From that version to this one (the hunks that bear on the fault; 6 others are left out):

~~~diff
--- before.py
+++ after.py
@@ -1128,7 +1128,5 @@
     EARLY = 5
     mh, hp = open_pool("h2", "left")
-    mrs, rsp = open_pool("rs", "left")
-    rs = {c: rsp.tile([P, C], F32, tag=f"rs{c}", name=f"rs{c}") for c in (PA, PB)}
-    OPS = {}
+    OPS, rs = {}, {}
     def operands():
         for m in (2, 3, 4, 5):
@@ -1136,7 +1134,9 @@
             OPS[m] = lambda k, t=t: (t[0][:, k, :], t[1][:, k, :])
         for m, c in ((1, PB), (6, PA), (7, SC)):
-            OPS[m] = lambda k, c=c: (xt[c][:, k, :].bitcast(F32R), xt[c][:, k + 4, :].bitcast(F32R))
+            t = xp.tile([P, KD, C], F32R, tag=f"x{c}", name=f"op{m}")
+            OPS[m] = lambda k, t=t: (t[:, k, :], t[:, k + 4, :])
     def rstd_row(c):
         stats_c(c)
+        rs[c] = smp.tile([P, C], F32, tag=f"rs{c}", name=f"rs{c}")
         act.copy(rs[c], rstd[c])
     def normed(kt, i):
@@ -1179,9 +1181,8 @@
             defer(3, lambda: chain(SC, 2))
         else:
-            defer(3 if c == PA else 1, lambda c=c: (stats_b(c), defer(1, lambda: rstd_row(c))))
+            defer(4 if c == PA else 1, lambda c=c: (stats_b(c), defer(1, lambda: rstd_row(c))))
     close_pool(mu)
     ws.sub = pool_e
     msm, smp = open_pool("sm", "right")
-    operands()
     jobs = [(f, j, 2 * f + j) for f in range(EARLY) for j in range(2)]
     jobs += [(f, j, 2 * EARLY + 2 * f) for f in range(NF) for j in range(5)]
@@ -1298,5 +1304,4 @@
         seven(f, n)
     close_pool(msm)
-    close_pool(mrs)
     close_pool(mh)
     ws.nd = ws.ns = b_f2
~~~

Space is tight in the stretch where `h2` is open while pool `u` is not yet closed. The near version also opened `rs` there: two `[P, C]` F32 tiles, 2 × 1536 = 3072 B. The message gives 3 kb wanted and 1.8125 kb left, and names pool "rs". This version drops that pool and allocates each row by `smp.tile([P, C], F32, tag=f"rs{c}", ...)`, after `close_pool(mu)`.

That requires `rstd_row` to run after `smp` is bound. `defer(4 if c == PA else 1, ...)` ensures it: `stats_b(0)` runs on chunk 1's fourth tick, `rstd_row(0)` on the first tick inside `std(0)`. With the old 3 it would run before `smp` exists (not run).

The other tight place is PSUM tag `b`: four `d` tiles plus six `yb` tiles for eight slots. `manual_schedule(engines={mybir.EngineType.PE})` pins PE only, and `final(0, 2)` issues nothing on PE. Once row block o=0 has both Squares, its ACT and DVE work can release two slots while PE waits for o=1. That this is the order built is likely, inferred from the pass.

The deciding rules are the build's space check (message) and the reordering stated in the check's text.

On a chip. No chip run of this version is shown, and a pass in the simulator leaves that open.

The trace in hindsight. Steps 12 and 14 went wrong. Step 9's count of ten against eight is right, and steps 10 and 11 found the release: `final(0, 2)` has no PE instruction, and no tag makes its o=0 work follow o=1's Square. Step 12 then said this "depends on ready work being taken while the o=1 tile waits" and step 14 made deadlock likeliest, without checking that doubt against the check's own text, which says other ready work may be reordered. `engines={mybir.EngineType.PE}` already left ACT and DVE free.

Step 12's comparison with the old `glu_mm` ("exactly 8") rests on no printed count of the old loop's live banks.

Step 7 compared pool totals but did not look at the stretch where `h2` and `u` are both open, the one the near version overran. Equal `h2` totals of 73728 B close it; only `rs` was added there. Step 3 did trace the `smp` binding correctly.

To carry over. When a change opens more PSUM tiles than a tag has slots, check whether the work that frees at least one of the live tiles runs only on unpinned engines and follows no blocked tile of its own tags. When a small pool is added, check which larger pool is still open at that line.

☆ ☆ ☆ ☆ ☆

→ EXERCISE
Copy the lines of the entries above that mention "jobs".

→ TASK RESPONSE
     jobs = [(f, j, 2 * f + j) for f in range(EARLY) for j in range(2)]
     jobs += [(f, j, 2 * EARLY + 2 * f) for f in range(NF) for j in range(5)]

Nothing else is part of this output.